→ **What to produce**: In the entries below, find each line where the word "median" appears and give only the total count of such lines.

→ **Source records**:
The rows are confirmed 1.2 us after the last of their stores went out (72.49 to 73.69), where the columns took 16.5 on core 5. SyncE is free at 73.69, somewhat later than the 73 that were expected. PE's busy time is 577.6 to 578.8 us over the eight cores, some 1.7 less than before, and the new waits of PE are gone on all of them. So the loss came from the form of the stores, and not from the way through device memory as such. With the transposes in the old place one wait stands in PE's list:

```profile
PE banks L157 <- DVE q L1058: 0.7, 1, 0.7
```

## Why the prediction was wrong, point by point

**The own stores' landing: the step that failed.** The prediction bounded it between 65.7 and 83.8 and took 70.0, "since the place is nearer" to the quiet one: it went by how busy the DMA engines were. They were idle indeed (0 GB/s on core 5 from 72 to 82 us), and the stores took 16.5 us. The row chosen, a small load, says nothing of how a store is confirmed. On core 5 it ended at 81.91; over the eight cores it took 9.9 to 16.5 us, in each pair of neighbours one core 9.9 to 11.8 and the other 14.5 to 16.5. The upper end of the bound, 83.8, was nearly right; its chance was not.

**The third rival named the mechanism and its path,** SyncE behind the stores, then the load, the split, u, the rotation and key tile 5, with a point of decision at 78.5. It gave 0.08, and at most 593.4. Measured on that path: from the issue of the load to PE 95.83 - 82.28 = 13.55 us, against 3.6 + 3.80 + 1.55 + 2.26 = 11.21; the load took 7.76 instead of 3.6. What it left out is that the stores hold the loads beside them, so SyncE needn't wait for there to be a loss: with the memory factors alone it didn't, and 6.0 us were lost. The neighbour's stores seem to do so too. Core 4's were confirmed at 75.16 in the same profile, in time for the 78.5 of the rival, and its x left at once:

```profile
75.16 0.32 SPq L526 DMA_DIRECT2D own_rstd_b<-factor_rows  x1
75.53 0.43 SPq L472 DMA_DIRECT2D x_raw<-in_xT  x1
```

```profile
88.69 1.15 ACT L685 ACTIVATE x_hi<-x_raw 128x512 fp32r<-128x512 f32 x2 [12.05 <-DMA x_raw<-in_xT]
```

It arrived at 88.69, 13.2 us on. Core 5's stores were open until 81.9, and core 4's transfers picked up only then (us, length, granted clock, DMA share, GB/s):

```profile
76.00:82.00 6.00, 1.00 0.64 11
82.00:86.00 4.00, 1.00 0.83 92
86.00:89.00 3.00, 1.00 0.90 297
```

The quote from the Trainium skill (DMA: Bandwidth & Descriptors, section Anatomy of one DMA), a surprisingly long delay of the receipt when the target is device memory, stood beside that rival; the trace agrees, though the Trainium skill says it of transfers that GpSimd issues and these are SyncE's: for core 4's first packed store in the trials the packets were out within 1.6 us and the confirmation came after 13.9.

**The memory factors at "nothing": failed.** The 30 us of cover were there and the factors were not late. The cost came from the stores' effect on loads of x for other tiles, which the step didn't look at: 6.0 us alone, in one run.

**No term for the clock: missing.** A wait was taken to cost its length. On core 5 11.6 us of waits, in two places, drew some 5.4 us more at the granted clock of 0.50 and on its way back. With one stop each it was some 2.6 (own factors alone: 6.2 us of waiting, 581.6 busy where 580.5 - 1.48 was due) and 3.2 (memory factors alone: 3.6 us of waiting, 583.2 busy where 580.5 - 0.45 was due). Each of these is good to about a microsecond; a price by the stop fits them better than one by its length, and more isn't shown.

* * *

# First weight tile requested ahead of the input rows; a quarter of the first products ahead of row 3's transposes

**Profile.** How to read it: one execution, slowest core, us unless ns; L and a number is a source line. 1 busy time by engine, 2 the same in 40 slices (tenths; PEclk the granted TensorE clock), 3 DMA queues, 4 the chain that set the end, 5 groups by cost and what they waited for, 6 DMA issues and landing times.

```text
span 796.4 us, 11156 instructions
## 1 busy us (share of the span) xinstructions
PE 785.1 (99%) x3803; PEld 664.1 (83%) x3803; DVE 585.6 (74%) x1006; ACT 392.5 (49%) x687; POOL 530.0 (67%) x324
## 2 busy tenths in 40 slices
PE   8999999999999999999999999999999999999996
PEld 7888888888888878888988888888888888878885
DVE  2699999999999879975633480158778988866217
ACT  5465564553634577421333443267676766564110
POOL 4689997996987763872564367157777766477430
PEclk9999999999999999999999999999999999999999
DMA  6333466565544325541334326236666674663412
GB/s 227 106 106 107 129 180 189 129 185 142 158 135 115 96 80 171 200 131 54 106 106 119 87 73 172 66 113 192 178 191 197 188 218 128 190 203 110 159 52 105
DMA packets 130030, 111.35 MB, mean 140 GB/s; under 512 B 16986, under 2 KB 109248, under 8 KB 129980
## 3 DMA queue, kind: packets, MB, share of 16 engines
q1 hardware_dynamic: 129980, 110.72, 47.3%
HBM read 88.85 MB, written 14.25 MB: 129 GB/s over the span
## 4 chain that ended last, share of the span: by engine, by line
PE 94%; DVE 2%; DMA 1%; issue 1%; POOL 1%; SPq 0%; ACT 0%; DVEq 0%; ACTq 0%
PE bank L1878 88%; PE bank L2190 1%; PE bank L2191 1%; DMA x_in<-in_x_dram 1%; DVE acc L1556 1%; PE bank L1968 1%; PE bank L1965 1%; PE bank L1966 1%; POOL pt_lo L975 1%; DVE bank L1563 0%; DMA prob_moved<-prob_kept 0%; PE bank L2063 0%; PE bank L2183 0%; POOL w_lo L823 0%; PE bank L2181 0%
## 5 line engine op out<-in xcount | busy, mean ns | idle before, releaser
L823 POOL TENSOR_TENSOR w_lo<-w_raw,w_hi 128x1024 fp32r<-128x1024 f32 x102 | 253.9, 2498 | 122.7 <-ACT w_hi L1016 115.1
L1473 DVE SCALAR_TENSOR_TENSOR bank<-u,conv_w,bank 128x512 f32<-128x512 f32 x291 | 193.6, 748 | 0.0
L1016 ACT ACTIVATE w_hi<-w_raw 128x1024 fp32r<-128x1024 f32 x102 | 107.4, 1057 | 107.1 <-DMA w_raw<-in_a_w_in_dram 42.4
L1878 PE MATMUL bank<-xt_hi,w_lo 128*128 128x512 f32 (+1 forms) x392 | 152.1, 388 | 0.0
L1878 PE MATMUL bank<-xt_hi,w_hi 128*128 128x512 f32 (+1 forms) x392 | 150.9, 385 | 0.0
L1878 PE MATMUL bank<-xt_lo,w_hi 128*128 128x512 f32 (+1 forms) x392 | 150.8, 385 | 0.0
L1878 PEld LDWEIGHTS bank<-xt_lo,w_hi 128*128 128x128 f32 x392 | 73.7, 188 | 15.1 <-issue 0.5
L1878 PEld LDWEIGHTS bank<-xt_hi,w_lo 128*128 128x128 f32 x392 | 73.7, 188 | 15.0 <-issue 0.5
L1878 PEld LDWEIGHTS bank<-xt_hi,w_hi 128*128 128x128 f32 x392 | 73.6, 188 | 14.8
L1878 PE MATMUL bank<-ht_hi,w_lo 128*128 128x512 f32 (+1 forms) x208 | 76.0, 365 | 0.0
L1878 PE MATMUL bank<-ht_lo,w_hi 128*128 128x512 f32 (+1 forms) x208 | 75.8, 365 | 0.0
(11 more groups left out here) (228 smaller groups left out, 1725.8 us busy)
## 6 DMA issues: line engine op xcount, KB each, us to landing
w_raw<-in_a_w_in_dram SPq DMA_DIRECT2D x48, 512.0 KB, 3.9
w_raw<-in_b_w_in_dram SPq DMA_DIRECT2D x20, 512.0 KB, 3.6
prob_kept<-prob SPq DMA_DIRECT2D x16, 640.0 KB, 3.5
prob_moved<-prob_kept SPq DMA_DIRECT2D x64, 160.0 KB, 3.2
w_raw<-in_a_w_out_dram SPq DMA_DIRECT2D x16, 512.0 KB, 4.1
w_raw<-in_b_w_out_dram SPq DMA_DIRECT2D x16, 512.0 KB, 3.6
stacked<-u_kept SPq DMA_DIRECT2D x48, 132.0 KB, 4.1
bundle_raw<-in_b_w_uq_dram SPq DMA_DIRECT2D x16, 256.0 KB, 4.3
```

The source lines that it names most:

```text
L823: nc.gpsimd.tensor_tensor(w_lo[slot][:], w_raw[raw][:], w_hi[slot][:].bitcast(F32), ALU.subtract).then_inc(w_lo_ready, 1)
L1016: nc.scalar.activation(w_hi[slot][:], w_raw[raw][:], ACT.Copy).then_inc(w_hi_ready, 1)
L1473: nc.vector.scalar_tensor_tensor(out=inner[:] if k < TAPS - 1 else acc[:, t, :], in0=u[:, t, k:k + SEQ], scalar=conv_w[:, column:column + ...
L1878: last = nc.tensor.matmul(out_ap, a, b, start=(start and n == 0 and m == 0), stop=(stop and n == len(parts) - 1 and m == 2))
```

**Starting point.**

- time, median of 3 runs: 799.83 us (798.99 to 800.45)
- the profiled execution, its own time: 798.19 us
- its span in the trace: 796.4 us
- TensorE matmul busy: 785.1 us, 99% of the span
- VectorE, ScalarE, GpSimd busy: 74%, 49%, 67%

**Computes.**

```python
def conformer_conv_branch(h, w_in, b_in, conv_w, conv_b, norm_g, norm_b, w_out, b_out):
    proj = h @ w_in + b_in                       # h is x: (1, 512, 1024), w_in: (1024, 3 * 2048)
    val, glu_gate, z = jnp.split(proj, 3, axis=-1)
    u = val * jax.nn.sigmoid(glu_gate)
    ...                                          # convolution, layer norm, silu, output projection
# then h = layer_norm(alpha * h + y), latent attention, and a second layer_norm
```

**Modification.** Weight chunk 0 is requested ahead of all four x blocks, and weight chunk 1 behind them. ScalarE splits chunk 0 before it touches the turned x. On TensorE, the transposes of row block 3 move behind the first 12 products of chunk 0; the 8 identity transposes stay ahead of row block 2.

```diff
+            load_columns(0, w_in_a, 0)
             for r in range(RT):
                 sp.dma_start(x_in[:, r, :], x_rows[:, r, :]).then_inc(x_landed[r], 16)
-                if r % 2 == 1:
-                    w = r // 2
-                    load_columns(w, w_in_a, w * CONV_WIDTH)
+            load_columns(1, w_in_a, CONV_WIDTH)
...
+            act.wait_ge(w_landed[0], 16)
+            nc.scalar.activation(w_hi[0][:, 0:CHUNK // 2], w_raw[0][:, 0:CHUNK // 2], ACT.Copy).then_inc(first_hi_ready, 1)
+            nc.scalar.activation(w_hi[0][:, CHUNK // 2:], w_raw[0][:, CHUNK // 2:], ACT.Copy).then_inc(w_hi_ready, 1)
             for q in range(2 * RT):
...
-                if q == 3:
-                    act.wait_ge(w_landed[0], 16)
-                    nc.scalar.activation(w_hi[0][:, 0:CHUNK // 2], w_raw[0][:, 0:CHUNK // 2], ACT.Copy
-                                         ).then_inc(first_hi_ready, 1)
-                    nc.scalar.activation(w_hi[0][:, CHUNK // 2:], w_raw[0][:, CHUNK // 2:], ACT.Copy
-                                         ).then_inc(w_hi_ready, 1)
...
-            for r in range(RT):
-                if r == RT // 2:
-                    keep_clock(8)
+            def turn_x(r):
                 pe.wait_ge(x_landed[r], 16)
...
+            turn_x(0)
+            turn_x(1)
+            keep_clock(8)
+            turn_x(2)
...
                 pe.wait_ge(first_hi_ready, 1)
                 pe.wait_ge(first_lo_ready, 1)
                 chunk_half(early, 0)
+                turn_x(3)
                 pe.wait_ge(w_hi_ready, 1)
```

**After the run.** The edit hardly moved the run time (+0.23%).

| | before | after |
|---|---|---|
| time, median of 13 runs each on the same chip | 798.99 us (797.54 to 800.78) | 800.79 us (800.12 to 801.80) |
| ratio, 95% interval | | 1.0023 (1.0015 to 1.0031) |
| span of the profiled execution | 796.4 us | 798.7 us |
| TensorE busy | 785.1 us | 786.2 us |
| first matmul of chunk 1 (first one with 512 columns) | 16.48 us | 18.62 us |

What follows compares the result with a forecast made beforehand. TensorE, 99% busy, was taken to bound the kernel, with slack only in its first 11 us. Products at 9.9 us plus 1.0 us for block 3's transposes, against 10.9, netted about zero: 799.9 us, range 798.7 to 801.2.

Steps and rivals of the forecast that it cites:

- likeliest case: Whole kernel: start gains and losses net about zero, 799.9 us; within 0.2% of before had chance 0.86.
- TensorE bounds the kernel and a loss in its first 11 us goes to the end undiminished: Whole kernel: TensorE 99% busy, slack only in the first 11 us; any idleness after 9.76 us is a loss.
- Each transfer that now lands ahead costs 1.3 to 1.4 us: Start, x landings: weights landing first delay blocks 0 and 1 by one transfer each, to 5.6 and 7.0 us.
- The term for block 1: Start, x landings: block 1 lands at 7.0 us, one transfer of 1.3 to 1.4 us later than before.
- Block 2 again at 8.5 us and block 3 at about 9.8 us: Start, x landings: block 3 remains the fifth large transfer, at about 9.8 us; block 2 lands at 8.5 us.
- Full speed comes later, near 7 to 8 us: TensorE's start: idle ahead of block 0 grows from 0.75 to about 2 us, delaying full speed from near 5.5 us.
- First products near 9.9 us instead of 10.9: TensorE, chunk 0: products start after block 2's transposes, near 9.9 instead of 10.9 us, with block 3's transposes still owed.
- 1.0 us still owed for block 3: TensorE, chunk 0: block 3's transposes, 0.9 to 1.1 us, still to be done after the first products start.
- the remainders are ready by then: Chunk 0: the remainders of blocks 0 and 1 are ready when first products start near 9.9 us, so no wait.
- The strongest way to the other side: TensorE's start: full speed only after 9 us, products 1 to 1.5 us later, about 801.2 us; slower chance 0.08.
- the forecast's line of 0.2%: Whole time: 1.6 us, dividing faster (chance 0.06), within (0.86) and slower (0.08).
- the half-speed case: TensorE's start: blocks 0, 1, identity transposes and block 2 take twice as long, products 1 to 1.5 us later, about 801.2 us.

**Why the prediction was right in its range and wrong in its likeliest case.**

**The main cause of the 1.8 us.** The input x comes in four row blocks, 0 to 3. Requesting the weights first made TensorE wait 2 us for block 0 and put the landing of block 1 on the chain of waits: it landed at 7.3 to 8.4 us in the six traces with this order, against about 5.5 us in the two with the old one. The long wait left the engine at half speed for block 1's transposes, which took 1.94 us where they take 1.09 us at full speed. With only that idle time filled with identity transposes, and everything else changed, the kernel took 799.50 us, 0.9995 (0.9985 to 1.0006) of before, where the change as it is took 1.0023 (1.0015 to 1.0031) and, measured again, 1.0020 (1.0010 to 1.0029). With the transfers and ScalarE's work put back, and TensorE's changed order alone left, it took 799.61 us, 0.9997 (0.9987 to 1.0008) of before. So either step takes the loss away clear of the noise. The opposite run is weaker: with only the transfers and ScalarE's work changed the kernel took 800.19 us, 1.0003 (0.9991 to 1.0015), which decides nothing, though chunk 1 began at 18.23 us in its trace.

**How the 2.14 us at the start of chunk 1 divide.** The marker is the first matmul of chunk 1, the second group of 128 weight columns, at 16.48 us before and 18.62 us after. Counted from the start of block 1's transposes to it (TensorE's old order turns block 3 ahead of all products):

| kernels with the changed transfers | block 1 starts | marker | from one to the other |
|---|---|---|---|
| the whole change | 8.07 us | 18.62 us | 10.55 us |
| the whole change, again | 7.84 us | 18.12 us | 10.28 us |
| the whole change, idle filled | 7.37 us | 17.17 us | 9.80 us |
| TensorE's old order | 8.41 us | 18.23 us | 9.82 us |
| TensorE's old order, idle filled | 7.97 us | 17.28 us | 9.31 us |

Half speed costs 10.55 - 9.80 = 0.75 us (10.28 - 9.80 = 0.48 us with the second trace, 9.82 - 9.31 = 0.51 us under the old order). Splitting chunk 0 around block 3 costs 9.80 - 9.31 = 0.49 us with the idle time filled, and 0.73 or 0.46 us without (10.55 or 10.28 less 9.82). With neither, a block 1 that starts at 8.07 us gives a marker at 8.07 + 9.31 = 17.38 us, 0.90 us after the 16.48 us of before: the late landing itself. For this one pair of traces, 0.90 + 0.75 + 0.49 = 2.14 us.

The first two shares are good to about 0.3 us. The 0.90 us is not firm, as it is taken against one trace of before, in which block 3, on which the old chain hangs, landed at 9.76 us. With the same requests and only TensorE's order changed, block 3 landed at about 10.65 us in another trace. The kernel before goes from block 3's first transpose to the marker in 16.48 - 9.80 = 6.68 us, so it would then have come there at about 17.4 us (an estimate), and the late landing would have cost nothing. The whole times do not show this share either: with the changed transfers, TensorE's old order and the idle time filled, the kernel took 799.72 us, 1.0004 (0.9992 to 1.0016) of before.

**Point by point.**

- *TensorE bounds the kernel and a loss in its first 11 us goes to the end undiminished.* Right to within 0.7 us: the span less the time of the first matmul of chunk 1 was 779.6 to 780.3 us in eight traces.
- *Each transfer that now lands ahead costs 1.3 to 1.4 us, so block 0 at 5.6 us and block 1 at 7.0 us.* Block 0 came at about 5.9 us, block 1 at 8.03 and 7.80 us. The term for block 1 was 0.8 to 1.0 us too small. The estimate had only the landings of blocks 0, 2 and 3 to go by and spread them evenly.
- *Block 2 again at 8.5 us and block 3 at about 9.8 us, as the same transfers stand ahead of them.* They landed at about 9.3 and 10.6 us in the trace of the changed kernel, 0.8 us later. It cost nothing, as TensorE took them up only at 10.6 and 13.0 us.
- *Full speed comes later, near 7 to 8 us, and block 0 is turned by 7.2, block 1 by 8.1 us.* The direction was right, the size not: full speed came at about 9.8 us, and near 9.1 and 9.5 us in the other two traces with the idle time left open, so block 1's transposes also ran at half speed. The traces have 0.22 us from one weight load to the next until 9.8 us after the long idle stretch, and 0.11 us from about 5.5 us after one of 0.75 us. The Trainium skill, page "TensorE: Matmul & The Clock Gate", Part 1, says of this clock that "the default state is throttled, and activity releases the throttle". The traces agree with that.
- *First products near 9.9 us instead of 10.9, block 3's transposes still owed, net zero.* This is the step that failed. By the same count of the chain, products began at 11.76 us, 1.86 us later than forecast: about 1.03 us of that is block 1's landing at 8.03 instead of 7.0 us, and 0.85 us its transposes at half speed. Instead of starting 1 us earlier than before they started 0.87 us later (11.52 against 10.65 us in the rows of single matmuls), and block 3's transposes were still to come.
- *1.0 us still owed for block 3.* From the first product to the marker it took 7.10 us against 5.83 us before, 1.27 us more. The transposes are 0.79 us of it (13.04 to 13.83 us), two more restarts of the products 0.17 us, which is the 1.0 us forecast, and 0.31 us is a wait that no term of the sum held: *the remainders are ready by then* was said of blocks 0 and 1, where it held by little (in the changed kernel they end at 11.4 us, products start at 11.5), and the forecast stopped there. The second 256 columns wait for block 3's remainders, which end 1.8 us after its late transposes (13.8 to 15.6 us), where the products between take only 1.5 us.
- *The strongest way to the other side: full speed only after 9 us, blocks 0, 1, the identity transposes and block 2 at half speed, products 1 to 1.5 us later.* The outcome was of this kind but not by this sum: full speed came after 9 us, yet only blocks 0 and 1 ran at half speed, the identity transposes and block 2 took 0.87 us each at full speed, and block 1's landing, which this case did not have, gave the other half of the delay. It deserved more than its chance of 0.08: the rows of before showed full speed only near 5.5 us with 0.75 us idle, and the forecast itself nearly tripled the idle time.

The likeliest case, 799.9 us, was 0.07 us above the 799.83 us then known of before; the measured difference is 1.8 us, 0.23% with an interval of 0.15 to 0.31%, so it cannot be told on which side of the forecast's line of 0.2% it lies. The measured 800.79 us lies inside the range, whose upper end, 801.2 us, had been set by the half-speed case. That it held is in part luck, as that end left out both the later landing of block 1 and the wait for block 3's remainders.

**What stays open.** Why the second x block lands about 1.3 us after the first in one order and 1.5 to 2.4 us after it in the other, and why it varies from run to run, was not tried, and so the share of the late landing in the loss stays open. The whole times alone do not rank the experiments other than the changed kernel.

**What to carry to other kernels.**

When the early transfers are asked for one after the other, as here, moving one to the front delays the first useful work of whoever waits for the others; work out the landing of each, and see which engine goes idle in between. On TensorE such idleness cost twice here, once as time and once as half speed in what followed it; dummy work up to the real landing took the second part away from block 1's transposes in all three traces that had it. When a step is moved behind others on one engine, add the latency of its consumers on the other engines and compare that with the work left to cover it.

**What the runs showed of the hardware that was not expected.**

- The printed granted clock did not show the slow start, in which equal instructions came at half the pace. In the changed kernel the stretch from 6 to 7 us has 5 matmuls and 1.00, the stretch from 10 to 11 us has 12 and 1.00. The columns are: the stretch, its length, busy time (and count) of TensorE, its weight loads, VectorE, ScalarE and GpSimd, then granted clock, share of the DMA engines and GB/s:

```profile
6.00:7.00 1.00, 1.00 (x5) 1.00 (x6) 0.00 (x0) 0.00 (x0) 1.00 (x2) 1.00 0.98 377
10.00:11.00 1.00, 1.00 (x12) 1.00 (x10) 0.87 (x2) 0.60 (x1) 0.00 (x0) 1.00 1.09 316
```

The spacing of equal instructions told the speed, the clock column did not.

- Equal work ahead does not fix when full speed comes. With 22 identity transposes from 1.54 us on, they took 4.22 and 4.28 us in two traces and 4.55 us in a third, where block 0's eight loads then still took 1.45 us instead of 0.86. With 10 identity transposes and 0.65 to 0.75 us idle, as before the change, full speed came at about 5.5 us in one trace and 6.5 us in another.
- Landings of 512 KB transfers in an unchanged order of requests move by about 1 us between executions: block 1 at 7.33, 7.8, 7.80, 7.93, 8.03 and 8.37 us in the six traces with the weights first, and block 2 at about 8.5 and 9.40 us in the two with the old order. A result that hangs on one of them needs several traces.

---

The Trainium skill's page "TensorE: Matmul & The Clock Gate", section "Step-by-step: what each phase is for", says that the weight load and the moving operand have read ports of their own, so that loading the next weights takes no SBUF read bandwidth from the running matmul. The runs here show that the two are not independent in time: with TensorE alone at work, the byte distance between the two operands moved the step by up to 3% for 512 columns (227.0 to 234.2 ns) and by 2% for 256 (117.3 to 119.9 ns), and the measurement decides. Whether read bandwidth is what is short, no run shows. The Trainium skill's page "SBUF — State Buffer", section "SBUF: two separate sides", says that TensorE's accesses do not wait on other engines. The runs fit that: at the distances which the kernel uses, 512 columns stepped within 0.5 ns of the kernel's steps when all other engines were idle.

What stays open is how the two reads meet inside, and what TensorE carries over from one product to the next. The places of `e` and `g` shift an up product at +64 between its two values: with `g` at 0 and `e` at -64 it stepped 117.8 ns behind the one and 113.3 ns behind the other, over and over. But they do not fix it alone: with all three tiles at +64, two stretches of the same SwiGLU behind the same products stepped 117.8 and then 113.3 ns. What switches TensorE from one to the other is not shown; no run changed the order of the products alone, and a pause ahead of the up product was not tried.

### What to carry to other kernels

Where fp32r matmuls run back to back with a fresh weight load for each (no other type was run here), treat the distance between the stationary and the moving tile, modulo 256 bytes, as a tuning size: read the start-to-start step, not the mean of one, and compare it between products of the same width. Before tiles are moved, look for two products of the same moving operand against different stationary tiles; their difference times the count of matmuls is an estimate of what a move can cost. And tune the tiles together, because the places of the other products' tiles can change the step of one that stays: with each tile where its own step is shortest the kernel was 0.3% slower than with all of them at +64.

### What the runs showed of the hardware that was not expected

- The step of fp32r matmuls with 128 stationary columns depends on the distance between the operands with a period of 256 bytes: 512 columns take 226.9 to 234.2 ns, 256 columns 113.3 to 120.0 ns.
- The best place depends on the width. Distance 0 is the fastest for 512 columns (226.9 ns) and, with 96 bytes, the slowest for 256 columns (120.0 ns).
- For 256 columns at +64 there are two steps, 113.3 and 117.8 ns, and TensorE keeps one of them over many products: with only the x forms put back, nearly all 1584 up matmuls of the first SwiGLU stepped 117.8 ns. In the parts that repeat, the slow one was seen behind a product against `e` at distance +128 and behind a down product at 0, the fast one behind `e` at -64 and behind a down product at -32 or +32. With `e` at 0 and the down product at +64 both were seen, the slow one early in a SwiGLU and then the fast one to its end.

→ **Task result**: 2